» **TASK BRIEF**: Check every line of the data below for the word "slots". Copy the ones that have it.

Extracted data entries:
==========
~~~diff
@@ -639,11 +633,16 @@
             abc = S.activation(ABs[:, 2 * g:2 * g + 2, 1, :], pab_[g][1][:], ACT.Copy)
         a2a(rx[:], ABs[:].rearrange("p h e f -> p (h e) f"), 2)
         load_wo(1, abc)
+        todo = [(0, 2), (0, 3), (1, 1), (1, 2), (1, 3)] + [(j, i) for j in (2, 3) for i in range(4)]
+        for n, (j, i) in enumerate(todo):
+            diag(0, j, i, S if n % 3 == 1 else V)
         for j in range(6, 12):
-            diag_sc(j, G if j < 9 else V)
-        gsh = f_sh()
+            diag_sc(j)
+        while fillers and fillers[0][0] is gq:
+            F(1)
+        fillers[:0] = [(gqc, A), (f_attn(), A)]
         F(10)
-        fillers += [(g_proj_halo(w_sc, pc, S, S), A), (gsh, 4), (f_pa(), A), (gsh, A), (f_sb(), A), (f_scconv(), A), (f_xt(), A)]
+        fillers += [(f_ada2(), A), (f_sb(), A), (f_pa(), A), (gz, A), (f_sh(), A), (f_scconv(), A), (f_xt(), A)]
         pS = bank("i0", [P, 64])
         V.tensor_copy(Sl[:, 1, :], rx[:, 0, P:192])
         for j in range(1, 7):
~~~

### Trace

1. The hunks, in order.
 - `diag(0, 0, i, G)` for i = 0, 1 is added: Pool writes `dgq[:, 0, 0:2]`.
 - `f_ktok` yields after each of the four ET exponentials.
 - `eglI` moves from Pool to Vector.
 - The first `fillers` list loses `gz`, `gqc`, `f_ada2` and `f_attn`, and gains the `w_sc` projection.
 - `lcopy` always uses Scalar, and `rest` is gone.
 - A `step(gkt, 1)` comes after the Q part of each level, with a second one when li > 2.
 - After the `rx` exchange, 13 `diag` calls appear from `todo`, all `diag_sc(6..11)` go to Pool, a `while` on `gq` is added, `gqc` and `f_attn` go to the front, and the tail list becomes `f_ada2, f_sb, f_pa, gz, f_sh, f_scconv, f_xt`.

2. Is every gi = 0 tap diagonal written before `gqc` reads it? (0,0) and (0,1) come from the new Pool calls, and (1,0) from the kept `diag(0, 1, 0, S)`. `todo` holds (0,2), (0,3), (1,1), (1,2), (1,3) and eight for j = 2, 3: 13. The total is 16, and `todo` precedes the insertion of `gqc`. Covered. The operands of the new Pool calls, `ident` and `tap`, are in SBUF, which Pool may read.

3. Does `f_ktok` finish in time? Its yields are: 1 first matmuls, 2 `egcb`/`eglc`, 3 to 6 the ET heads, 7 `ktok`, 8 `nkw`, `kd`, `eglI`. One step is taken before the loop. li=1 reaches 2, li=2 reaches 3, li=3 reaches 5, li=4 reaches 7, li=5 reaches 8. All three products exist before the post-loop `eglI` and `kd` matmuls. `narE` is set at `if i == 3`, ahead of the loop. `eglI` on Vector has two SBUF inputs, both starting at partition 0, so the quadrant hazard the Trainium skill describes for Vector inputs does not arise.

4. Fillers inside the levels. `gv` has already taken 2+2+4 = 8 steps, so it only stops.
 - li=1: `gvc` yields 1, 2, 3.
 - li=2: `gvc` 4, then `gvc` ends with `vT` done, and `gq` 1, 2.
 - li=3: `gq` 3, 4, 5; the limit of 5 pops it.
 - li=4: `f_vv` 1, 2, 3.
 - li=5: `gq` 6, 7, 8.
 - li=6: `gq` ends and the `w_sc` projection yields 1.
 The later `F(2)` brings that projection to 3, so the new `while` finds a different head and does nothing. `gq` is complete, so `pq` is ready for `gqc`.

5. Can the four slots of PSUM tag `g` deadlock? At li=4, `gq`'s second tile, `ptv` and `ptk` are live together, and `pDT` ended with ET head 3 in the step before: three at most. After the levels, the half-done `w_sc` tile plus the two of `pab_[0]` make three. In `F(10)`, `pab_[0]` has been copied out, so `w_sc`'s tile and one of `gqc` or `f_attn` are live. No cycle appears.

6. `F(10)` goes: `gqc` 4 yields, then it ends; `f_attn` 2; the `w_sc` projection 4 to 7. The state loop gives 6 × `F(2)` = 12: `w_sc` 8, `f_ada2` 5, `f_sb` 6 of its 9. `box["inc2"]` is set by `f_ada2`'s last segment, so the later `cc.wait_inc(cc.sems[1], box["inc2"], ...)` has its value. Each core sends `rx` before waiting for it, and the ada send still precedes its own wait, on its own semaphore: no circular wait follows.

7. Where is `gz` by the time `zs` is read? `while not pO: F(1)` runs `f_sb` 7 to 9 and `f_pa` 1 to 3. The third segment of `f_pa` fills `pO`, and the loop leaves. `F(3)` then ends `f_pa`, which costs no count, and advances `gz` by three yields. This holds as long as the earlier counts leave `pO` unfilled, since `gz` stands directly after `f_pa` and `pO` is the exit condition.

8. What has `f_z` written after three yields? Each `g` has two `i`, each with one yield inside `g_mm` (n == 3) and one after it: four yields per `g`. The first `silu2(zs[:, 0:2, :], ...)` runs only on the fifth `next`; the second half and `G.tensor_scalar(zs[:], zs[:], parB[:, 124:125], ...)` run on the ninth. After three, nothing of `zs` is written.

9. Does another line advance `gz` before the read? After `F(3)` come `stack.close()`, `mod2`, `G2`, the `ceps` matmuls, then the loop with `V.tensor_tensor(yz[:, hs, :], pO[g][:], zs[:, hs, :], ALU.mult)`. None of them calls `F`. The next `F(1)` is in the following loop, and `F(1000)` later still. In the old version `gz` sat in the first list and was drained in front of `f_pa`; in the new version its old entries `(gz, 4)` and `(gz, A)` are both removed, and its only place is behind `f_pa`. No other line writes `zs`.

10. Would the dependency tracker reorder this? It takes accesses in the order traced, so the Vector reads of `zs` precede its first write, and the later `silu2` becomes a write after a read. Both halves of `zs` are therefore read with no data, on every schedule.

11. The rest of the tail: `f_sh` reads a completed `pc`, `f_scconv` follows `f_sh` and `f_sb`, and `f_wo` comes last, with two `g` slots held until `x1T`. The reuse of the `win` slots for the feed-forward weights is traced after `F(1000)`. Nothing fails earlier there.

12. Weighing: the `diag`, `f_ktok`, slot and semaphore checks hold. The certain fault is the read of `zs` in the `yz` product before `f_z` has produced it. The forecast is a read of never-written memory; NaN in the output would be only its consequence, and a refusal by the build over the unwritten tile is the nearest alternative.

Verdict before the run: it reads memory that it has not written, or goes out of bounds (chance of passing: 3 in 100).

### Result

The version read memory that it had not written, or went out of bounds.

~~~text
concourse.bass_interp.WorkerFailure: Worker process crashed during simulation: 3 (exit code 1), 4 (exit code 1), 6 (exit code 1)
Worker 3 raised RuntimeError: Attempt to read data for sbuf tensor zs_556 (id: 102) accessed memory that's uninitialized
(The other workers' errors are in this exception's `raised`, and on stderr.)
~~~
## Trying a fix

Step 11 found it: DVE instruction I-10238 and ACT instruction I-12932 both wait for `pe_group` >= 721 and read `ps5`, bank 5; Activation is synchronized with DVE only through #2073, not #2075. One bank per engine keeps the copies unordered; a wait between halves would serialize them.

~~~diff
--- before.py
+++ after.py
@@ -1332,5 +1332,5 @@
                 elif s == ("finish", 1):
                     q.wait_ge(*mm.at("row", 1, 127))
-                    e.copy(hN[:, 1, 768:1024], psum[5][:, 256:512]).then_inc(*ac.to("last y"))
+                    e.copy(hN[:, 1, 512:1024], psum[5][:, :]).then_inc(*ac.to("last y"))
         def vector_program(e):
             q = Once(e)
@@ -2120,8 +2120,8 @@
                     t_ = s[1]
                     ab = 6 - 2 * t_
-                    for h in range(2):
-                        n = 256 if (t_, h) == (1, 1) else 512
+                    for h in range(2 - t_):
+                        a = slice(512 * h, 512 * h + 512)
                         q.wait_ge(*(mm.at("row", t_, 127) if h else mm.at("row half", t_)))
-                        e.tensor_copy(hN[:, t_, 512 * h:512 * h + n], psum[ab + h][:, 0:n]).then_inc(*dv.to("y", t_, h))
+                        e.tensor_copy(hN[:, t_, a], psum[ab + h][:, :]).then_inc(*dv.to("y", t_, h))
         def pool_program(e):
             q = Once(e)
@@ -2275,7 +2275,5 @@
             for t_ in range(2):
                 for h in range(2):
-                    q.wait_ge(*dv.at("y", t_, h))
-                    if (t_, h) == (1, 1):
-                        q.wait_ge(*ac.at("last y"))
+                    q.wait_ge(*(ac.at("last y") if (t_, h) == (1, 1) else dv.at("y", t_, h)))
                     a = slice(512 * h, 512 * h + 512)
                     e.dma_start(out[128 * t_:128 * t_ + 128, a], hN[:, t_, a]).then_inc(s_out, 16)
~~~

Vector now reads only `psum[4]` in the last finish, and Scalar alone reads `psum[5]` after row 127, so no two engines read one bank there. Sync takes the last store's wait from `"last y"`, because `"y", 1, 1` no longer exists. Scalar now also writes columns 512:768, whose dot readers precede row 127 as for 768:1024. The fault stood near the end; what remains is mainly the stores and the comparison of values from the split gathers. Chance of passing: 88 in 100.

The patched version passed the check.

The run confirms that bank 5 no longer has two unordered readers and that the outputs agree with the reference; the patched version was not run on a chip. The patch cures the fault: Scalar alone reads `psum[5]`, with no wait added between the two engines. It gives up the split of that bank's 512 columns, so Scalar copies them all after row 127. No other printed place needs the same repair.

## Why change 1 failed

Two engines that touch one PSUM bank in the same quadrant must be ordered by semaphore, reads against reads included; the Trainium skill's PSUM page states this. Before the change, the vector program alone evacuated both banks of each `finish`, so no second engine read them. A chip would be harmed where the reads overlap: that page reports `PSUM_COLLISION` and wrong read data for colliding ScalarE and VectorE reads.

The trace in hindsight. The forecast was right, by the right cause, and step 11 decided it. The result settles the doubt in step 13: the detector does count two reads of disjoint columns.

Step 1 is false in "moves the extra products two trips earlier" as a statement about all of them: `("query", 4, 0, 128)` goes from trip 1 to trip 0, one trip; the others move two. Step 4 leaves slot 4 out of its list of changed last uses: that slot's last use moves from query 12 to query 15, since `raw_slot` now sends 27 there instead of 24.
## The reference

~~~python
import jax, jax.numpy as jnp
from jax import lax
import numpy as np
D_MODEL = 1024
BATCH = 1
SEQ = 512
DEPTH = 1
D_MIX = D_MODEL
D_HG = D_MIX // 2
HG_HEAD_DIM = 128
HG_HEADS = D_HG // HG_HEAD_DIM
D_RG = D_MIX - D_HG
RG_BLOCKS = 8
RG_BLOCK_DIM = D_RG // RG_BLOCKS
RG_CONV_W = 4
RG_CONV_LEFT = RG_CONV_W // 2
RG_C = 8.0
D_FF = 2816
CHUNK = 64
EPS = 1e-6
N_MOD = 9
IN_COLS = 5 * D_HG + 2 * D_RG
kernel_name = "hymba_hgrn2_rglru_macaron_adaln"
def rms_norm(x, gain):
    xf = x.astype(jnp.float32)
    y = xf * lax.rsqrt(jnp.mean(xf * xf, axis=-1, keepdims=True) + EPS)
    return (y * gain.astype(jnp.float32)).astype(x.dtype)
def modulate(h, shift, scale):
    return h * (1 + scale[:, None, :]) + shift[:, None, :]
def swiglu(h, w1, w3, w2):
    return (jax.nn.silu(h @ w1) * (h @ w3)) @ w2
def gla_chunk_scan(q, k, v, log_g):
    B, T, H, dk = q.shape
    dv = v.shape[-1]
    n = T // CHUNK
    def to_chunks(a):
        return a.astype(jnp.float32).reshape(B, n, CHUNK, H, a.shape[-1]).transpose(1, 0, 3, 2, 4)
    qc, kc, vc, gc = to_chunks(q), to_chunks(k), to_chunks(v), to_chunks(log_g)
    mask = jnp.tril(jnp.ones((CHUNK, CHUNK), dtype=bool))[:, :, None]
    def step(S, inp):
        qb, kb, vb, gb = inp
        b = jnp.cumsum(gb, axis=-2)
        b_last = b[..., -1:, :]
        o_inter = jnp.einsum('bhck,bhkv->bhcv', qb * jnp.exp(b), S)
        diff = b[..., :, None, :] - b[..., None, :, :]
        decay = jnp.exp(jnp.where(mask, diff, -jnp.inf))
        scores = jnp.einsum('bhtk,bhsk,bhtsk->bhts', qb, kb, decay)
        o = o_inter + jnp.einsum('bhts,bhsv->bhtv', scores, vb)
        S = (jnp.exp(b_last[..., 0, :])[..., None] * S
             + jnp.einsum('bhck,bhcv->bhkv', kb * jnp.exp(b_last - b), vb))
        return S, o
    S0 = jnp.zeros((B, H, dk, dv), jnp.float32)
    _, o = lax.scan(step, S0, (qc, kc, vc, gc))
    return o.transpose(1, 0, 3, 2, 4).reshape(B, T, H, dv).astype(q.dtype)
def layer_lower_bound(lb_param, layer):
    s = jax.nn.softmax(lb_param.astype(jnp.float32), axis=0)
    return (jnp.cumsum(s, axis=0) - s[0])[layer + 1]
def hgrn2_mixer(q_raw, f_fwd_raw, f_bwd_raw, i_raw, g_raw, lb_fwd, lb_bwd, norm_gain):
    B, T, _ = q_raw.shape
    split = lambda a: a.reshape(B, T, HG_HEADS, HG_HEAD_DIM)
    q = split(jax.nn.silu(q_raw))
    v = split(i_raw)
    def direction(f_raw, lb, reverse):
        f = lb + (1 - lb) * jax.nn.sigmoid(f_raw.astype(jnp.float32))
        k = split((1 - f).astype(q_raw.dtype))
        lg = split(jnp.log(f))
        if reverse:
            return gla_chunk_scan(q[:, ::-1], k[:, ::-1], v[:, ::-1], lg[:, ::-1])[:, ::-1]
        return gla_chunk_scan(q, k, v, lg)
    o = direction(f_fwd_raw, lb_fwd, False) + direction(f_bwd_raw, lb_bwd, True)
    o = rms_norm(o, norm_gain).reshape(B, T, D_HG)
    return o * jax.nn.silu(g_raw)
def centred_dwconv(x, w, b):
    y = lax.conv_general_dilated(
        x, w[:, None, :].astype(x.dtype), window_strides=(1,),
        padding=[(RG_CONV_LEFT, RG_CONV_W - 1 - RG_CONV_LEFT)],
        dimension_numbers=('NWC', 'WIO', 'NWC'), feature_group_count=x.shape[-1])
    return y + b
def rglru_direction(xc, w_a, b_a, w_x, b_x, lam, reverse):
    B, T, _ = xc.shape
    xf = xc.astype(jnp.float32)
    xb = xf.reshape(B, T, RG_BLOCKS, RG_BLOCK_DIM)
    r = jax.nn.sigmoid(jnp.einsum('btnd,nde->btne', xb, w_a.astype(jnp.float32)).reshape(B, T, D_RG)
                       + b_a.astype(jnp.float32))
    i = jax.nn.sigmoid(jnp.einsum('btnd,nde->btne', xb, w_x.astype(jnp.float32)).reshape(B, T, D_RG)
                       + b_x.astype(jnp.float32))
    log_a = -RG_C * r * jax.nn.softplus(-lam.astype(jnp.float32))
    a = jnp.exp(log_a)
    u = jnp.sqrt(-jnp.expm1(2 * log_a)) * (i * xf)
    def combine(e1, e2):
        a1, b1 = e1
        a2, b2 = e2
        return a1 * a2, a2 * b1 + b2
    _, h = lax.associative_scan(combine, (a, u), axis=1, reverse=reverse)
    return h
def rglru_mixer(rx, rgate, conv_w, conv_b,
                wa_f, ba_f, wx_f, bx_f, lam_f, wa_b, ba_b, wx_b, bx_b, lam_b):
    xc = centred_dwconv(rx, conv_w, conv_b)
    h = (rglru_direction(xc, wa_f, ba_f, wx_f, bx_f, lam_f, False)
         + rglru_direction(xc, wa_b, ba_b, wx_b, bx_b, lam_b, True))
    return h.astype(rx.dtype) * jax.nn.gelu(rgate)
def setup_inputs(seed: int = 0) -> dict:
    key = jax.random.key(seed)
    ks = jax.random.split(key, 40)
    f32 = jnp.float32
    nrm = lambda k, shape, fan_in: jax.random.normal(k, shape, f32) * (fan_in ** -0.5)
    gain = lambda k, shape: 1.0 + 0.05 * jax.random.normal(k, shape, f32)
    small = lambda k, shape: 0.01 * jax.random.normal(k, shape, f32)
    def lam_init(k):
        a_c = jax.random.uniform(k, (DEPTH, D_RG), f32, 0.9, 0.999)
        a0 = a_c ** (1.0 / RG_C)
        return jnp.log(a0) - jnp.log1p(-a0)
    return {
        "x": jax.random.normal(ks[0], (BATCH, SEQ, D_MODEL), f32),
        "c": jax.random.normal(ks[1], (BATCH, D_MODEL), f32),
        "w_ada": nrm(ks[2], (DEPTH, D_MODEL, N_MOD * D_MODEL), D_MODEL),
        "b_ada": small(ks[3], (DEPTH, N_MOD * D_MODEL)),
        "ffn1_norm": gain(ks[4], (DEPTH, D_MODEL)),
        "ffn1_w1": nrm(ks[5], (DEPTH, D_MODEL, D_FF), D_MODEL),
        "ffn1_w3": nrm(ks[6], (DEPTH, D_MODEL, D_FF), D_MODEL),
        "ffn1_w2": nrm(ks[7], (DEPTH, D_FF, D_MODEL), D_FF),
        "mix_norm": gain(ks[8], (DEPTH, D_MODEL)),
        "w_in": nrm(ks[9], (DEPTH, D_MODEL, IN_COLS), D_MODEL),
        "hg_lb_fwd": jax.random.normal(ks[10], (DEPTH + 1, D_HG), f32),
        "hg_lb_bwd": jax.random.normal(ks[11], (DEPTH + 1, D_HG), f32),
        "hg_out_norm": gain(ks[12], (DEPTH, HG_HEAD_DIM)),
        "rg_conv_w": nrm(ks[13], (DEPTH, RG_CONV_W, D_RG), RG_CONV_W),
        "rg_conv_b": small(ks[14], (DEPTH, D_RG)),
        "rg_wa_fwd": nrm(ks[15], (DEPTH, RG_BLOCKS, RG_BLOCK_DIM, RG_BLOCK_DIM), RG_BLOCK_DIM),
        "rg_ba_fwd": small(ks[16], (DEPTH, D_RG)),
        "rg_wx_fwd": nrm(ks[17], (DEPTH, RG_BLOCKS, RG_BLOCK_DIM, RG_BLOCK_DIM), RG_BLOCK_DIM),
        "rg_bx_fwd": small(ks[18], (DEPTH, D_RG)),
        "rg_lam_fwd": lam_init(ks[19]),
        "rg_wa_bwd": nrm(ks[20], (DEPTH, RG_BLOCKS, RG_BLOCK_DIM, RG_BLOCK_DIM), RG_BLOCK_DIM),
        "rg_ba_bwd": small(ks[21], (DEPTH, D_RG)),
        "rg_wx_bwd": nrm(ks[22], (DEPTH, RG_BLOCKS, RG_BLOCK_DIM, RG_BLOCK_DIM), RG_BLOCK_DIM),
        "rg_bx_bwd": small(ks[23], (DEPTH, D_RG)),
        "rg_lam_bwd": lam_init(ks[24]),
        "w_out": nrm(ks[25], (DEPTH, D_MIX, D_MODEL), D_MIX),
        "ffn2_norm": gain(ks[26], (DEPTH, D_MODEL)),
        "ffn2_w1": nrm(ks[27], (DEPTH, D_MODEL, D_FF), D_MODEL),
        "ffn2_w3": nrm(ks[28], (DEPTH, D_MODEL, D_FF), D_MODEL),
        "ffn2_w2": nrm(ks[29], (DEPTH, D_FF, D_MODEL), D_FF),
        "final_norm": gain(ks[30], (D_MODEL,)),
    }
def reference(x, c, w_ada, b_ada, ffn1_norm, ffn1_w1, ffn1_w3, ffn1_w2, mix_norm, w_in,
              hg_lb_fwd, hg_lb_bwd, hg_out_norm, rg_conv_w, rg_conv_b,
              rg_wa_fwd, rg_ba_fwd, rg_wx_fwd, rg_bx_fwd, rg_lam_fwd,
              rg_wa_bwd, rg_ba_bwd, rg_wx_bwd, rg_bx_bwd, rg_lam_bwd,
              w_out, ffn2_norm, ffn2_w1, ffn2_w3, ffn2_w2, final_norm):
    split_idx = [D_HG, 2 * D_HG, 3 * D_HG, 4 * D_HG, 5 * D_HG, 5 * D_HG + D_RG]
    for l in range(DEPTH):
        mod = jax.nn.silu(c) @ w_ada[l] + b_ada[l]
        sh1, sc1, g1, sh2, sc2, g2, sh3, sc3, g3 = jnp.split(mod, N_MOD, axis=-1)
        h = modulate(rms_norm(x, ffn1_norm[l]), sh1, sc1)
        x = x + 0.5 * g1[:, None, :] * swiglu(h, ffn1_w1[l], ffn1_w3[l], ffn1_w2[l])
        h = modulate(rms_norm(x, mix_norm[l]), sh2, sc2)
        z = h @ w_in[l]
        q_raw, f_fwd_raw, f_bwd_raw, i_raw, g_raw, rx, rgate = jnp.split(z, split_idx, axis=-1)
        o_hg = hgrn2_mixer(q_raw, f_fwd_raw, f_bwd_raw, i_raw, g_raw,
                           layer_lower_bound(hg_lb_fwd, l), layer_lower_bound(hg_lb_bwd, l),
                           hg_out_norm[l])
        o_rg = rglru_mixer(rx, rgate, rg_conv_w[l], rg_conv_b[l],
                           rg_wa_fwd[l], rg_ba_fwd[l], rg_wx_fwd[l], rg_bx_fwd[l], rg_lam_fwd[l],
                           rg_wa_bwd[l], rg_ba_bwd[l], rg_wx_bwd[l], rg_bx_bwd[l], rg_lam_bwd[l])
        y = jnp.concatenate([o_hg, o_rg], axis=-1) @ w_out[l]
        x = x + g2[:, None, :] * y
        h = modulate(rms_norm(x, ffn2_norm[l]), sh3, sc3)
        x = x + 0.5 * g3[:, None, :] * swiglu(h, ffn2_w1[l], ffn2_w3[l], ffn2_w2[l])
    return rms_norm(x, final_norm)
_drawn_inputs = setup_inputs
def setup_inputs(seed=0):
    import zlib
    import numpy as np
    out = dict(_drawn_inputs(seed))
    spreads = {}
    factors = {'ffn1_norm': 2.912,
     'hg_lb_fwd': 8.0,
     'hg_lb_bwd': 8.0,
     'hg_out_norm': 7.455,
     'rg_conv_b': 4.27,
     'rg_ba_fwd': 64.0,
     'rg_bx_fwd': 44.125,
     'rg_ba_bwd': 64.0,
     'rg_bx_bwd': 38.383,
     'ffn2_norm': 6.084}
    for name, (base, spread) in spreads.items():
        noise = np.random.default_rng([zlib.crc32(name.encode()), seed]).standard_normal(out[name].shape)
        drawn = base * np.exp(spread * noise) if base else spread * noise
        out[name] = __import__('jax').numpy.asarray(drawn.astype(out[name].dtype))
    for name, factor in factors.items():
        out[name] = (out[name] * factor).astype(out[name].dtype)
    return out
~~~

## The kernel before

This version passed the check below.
==========
» **WORKED SOLUTION**:
5. Can the four slots of PSUM tag `g` deadlock? At li=4, `gq`'s second tile, `ptv` and `ptk` are live together, and `pDT` ended with ET head 3 in the step before: three at most. After the levels, the half-done `w_sc` tile plus the two of `pab_[0]` make three. In `F(10)`, `pab_[0]` has been copied out, so `w_sc`'s tile and one of `gqc` or `f_attn` are live. No cycle appears.
11. The rest of the tail: `f_sh` reads a completed `pc`, `f_scconv` follows `f_sh` and `f_sb`, and `f_wo` comes last, with two `g` slots held until `x1T`. The reuse of the `win` slots for the feed-forward weights is traced after `F(1000)`. Nothing fails earlier there.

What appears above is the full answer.